● What you are asked to do
Go through the data below and copy each line that includes "both".
++++++
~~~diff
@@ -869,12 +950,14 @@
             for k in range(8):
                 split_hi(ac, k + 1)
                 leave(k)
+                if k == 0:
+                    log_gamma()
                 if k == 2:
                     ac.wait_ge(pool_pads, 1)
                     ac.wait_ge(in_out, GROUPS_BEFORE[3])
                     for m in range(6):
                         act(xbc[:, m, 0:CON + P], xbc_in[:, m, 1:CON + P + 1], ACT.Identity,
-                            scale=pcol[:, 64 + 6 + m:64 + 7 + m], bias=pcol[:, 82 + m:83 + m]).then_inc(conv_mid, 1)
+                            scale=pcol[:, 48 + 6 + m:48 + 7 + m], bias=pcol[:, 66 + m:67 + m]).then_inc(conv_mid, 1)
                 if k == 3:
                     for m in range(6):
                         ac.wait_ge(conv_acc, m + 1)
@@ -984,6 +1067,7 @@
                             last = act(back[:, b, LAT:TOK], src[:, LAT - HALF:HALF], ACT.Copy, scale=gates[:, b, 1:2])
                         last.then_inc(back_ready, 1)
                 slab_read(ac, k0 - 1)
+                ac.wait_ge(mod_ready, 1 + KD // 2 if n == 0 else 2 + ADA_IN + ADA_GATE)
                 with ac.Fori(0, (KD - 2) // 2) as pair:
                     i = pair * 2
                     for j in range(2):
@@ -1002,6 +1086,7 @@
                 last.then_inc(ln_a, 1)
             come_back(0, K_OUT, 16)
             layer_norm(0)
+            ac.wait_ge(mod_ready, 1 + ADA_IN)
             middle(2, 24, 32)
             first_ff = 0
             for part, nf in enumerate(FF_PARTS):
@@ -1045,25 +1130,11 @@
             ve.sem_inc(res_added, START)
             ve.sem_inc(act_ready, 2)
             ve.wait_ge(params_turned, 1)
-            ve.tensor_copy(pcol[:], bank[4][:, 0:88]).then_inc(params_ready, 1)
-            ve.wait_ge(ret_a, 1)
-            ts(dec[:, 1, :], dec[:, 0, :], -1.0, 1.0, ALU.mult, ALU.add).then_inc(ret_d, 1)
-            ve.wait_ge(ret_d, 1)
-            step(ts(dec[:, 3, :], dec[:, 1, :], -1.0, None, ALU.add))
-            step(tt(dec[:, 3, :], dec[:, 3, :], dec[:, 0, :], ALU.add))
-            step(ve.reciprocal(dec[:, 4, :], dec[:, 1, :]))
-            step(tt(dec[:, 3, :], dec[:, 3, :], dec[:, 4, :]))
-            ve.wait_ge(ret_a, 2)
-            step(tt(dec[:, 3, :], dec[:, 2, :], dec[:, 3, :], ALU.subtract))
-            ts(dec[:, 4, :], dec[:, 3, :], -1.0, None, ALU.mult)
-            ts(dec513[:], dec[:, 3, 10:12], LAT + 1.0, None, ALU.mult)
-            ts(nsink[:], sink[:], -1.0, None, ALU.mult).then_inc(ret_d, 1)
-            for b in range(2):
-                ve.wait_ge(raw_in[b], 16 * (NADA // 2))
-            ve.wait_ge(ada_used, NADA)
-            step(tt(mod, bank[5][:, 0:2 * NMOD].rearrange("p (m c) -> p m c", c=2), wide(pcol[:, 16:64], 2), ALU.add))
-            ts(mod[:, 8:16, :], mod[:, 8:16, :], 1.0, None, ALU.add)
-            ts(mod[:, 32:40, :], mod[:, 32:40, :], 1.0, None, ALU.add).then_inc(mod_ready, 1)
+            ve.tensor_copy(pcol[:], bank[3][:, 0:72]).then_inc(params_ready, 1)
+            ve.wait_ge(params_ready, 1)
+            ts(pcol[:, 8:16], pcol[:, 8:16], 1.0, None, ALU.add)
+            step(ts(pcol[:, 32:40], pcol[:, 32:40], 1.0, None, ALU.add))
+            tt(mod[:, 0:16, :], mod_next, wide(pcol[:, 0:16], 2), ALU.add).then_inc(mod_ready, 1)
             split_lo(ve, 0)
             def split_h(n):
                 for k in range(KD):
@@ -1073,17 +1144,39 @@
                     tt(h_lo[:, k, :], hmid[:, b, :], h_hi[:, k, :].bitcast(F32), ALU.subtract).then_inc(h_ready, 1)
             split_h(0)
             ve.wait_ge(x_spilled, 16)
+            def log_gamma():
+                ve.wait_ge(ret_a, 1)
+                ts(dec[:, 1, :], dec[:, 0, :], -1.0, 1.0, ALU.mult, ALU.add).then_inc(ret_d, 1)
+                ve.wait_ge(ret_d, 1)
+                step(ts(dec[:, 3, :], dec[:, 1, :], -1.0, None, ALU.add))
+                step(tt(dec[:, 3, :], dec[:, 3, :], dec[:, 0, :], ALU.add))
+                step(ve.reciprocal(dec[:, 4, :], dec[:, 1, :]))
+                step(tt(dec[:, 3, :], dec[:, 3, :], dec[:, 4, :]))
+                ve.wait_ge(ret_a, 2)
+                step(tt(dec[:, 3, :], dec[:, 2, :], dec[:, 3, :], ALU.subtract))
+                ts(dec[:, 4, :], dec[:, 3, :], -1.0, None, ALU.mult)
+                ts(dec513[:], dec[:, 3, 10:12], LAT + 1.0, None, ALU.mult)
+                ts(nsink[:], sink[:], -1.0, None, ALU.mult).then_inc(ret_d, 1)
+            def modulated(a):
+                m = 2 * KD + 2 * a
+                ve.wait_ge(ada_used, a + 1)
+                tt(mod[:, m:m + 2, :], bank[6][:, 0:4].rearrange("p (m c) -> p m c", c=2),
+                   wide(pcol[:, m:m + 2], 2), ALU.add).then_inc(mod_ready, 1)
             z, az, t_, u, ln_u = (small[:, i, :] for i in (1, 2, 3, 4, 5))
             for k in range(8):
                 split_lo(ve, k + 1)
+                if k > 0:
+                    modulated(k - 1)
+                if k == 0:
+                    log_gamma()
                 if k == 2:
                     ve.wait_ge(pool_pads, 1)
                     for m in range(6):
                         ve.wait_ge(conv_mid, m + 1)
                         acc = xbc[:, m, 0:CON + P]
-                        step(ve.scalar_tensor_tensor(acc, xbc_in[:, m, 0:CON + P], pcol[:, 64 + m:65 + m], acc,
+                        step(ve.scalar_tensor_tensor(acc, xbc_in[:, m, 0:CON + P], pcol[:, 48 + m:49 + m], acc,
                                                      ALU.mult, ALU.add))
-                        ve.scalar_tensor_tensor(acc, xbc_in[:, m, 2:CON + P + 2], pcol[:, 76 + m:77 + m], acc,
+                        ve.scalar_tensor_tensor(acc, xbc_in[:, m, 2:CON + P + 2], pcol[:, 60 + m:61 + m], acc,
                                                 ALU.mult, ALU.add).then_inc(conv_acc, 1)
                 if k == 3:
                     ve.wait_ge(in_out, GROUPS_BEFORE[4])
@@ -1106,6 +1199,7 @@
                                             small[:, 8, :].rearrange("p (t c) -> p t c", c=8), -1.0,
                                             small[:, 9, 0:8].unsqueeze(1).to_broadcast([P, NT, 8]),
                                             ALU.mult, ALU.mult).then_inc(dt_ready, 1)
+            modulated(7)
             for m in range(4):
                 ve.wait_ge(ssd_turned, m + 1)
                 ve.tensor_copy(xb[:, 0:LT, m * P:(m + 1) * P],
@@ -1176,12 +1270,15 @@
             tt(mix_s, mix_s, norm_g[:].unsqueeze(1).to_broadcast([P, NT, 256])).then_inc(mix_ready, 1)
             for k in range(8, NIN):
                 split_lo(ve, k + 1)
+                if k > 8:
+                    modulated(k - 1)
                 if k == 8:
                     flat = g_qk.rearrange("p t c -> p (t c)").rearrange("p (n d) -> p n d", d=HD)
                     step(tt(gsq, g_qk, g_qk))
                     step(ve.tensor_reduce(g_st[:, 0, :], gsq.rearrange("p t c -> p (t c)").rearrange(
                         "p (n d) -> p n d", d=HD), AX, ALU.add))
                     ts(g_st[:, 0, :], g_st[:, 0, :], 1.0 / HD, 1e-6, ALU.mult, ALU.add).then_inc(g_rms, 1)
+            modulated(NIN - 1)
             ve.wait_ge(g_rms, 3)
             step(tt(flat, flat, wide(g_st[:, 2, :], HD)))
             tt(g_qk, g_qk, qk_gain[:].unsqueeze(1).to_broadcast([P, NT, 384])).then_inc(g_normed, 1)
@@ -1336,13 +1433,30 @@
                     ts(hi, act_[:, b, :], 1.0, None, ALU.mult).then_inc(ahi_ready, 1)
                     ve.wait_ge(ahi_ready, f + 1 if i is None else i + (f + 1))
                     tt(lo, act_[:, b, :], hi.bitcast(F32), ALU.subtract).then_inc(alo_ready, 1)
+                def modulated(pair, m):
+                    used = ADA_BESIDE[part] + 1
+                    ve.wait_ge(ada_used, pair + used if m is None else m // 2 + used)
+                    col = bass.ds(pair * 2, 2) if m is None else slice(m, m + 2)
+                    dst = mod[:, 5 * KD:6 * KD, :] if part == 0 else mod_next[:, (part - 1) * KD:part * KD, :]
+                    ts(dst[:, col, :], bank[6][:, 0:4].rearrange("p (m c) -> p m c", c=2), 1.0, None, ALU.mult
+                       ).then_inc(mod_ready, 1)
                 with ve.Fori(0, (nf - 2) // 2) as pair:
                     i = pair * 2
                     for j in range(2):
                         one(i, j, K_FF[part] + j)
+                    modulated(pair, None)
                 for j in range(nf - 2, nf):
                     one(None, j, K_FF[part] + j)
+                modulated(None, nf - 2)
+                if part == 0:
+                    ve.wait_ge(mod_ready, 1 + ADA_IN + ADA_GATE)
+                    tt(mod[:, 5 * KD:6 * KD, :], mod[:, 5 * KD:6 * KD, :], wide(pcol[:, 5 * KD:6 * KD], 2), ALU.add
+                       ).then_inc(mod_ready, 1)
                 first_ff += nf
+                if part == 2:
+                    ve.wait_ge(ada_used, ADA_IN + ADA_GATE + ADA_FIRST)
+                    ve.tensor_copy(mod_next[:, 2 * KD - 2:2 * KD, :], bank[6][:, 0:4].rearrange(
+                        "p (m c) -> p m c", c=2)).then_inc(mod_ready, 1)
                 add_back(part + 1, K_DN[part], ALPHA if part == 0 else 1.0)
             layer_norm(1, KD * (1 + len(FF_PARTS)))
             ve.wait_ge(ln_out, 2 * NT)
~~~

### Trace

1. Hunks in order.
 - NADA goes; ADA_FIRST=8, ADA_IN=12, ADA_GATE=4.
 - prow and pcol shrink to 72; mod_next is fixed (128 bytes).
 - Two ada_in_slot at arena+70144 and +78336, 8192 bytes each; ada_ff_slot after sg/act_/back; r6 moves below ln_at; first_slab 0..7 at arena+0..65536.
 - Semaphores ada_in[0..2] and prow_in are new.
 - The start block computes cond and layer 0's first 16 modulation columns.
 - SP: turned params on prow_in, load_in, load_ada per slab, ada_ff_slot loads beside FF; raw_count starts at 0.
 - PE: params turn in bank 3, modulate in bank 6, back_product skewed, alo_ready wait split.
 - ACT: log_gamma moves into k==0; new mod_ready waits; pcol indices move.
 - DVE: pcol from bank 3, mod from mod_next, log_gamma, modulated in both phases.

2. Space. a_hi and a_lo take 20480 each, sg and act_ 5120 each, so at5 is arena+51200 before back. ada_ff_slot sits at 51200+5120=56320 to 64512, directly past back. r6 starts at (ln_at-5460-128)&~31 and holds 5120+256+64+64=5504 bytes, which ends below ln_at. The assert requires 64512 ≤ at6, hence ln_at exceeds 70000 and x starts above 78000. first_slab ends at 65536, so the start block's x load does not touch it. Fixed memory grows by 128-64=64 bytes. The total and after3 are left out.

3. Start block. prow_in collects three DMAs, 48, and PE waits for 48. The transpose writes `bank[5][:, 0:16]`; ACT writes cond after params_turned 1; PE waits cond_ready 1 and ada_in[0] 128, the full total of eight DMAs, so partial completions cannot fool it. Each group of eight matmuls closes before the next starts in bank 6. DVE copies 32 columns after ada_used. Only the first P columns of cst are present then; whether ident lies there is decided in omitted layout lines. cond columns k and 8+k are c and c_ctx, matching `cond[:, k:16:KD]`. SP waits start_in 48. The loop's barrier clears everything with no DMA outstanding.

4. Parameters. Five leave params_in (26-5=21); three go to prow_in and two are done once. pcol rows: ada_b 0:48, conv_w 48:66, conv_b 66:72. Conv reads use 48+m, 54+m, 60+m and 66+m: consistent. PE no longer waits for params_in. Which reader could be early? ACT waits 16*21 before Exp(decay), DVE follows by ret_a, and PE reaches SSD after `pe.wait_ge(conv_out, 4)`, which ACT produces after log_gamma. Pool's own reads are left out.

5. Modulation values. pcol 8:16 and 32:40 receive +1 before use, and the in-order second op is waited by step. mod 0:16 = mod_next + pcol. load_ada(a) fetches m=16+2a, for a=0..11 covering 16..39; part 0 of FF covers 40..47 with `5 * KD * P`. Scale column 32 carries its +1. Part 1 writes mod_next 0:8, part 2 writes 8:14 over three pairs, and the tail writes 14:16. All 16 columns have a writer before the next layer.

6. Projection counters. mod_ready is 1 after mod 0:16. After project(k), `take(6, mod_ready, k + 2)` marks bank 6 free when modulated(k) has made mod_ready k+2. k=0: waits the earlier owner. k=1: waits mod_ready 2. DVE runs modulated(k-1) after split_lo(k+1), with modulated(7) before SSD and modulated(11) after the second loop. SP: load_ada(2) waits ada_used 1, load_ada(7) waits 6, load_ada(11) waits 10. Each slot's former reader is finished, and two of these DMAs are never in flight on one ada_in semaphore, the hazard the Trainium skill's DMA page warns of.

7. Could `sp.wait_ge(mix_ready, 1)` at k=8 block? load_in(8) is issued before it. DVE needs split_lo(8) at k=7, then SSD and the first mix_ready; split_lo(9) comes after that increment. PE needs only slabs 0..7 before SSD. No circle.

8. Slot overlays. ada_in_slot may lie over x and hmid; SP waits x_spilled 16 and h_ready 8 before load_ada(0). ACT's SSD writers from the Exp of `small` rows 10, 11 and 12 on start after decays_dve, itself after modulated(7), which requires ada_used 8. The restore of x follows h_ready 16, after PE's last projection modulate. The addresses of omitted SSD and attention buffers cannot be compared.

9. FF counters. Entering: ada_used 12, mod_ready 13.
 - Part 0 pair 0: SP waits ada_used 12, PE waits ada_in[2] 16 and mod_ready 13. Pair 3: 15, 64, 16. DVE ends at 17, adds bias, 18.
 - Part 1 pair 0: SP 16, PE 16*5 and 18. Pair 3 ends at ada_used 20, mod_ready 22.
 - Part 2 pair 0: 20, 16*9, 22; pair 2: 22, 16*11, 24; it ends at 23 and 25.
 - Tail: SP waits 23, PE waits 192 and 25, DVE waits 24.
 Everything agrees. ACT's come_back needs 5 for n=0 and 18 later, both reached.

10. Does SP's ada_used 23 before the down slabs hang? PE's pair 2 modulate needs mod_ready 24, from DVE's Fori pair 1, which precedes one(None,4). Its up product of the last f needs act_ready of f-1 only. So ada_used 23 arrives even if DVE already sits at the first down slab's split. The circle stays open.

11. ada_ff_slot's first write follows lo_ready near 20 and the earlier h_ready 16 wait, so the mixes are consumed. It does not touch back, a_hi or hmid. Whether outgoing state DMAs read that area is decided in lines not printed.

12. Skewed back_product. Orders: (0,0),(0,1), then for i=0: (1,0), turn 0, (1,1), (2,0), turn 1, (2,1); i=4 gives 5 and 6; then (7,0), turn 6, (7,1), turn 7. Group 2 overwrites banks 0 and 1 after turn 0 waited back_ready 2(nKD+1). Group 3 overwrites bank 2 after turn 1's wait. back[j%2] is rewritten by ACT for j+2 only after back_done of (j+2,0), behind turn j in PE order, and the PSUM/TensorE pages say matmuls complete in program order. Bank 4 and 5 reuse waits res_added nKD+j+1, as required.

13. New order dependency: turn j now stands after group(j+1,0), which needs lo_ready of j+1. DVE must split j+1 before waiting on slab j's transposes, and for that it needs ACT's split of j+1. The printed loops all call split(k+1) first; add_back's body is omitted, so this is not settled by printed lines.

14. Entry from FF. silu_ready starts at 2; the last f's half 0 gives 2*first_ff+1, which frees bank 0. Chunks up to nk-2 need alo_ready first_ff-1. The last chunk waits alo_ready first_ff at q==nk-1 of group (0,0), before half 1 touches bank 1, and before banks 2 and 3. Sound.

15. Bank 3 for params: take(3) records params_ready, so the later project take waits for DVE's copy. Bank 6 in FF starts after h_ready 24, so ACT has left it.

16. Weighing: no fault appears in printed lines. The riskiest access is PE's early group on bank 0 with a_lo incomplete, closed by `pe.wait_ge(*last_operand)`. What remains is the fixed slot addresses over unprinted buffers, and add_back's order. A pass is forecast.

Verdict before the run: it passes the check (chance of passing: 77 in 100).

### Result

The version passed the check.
++++++
● Result
 - DVE: pcol from bank 3, mod from mod_next, log_gamma, modulated in both phases.
 Everything agrees. ACT's come_back needs 5 for n=0 and 18 later, both reached.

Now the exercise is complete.